───── Dataset

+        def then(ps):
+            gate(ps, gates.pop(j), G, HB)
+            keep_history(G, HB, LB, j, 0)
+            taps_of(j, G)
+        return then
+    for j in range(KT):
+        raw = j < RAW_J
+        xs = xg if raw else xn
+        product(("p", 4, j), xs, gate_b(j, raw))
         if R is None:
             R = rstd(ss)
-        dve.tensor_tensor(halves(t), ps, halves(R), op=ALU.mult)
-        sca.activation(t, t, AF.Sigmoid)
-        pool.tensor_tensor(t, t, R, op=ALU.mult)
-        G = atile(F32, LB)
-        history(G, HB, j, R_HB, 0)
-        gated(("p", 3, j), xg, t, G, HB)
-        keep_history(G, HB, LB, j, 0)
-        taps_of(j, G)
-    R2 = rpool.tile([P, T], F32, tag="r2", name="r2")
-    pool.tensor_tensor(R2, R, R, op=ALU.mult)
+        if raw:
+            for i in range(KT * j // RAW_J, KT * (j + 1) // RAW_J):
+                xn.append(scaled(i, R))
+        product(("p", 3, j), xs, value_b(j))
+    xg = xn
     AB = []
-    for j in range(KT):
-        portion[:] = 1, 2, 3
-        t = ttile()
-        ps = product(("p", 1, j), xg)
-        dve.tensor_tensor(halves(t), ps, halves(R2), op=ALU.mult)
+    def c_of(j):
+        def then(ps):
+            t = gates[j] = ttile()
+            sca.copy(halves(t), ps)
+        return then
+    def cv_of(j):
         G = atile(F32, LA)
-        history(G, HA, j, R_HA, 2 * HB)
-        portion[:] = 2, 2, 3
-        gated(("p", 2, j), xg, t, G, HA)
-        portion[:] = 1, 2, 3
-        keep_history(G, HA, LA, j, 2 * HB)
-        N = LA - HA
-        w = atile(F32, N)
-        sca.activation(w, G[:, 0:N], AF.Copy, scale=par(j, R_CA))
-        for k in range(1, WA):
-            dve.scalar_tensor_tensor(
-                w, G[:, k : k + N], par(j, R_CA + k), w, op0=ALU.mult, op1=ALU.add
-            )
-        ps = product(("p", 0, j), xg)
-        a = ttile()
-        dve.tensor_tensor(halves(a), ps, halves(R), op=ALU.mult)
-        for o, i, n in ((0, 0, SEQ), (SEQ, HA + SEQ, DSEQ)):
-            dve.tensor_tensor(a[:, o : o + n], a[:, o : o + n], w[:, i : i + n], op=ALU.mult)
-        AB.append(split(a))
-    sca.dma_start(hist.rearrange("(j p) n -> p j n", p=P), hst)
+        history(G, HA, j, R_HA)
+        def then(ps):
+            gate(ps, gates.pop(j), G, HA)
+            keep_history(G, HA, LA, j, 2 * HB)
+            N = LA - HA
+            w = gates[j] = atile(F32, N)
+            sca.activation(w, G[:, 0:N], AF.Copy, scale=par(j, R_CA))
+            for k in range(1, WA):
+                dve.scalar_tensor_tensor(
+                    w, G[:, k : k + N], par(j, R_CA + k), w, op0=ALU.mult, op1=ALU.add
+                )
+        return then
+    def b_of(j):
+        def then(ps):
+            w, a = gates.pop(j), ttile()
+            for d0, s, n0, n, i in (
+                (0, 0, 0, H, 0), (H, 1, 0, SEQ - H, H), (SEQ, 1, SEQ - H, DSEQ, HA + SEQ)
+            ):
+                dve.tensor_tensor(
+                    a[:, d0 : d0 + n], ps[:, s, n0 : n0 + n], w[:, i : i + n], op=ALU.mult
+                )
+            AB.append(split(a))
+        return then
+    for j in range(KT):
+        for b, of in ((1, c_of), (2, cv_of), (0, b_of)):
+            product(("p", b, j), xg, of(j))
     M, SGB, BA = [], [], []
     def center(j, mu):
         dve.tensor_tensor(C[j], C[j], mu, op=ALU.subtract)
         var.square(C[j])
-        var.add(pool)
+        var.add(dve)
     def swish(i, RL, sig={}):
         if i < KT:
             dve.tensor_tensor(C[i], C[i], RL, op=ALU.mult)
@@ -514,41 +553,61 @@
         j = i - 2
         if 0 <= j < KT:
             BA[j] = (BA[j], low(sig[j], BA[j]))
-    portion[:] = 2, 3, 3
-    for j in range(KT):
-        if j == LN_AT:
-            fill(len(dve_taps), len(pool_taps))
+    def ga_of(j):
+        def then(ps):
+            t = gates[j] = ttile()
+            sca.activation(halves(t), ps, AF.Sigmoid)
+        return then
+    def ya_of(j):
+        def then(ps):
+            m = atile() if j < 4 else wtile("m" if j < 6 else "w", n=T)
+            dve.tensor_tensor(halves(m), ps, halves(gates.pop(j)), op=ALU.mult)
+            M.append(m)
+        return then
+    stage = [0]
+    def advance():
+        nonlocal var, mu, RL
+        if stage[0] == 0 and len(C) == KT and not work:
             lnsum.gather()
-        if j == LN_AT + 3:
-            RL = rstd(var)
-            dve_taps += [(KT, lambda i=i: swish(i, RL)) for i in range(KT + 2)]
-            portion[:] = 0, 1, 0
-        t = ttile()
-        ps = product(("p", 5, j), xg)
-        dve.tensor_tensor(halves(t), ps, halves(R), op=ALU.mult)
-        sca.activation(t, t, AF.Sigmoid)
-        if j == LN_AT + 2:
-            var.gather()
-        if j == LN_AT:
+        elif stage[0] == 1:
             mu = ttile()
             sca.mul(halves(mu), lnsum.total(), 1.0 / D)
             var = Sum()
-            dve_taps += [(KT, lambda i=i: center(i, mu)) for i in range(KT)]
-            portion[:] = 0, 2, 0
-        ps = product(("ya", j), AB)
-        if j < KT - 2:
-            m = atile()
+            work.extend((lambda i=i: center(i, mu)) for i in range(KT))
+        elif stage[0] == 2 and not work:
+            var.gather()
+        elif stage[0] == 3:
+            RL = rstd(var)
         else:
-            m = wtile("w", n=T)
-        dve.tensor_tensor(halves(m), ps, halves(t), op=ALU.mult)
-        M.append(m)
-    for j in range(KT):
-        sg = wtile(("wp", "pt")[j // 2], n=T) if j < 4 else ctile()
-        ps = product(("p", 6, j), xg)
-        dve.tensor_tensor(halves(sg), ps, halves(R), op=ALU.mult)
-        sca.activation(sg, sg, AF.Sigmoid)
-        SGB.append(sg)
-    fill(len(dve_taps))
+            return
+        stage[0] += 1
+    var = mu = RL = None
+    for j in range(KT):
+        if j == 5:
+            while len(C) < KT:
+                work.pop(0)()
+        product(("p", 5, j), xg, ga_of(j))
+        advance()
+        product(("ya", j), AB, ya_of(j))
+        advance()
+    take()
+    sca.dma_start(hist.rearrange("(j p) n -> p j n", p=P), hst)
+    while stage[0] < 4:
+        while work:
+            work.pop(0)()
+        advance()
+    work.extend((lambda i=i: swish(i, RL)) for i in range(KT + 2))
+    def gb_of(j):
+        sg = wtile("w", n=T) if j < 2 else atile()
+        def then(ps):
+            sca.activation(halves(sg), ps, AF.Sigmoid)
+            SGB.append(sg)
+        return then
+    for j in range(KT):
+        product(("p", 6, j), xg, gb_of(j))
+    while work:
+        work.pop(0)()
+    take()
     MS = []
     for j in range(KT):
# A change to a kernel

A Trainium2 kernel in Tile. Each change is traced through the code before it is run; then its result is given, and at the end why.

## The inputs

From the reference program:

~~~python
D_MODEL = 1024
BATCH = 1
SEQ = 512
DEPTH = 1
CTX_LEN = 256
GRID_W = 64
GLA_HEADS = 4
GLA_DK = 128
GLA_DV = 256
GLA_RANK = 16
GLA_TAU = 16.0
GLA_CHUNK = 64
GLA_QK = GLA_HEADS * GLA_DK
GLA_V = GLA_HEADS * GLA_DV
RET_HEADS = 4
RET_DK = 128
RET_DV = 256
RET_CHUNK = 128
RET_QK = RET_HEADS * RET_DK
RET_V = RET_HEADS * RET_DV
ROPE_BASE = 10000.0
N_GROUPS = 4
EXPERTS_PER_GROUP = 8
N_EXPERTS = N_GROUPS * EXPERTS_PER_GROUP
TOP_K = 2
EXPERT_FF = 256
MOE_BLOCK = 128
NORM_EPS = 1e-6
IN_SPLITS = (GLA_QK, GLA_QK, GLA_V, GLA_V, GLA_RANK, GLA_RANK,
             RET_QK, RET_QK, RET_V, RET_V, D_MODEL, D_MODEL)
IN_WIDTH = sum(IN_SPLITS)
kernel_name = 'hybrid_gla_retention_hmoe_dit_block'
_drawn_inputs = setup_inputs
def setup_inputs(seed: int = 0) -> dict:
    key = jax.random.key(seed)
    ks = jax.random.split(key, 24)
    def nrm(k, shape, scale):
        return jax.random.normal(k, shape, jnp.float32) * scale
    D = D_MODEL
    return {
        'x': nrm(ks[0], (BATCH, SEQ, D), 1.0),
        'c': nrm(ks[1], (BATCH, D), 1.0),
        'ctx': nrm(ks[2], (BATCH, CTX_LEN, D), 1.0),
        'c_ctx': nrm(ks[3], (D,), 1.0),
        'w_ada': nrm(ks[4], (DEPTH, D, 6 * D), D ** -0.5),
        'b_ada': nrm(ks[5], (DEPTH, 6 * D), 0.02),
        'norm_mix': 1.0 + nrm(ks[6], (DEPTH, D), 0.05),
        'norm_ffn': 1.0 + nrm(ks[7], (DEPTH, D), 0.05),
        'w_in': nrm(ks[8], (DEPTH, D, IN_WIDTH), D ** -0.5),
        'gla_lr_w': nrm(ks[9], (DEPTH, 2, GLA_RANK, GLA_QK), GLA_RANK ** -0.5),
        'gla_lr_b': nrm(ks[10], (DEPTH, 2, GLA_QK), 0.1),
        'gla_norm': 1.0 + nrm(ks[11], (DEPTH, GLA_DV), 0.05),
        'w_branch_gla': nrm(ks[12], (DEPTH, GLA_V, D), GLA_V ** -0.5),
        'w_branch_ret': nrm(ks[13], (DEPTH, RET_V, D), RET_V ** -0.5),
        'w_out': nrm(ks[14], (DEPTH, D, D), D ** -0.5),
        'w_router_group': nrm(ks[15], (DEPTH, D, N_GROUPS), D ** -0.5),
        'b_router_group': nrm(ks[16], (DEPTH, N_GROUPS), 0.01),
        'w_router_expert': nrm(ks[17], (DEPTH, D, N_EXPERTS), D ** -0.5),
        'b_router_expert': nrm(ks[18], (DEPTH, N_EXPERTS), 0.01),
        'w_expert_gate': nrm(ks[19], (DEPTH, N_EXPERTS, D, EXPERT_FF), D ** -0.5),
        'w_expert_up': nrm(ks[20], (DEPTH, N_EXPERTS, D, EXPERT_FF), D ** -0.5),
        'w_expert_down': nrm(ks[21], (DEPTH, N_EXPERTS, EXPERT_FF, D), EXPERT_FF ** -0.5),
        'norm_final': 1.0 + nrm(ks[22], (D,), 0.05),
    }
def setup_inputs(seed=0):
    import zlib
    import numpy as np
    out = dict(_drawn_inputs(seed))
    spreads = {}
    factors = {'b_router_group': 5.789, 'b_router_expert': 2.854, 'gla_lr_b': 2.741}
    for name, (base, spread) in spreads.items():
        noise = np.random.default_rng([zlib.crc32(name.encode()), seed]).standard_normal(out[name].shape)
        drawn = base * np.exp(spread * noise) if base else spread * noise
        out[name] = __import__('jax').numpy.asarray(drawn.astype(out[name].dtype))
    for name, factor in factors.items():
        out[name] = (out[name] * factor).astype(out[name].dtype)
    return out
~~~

──────────

Work instruction - Word for word, restate the entries from the first line to the line that has "portion[:] = 2, 2, 3", both included, and nothing else.

Result for this exercise -
+        def then(ps):
+            gate(ps, gates.pop(j), G, HB)
+            keep_history(G, HB, LB, j, 0)
+            taps_of(j, G)
+        return then
+    for j in range(KT):
+        raw = j < RAW_J
+        xs = xg if raw else xn
+        product(("p", 4, j), xs, gate_b(j, raw))
         if R is None:
             R = rstd(ss)
-        dve.tensor_tensor(halves(t), ps, halves(R), op=ALU.mult)
-        sca.activation(t, t, AF.Sigmoid)
-        pool.tensor_tensor(t, t, R, op=ALU.mult)
-        G = atile(F32, LB)
-        history(G, HB, j, R_HB, 0)
-        gated(("p", 3, j), xg, t, G, HB)
-        keep_history(G, HB, LB, j, 0)
-        taps_of(j, G)
-    R2 = rpool.tile([P, T], F32, tag="r2", name="r2")
-    pool.tensor_tensor(R2, R, R, op=ALU.mult)
+        if raw:
+            for i in range(KT * j // RAW_J, KT * (j + 1) // RAW_J):
+                xn.append(scaled(i, R))
+        product(("p", 3, j), xs, value_b(j))
+    xg = xn
     AB = []
-    for j in range(KT):
-        portion[:] = 1, 2, 3
-        t = ttile()
-        ps = product(("p", 1, j), xg)
-        dve.tensor_tensor(halves(t), ps, halves(R2), op=ALU.mult)
+    def c_of(j):
+        def then(ps):
+            t = gates[j] = ttile()
+            sca.copy(halves(t), ps)
+        return then
+    def cv_of(j):
         G = atile(F32, LA)
-        history(G, HA, j, R_HA, 2 * HB)
-        portion[:] = 2, 2, 3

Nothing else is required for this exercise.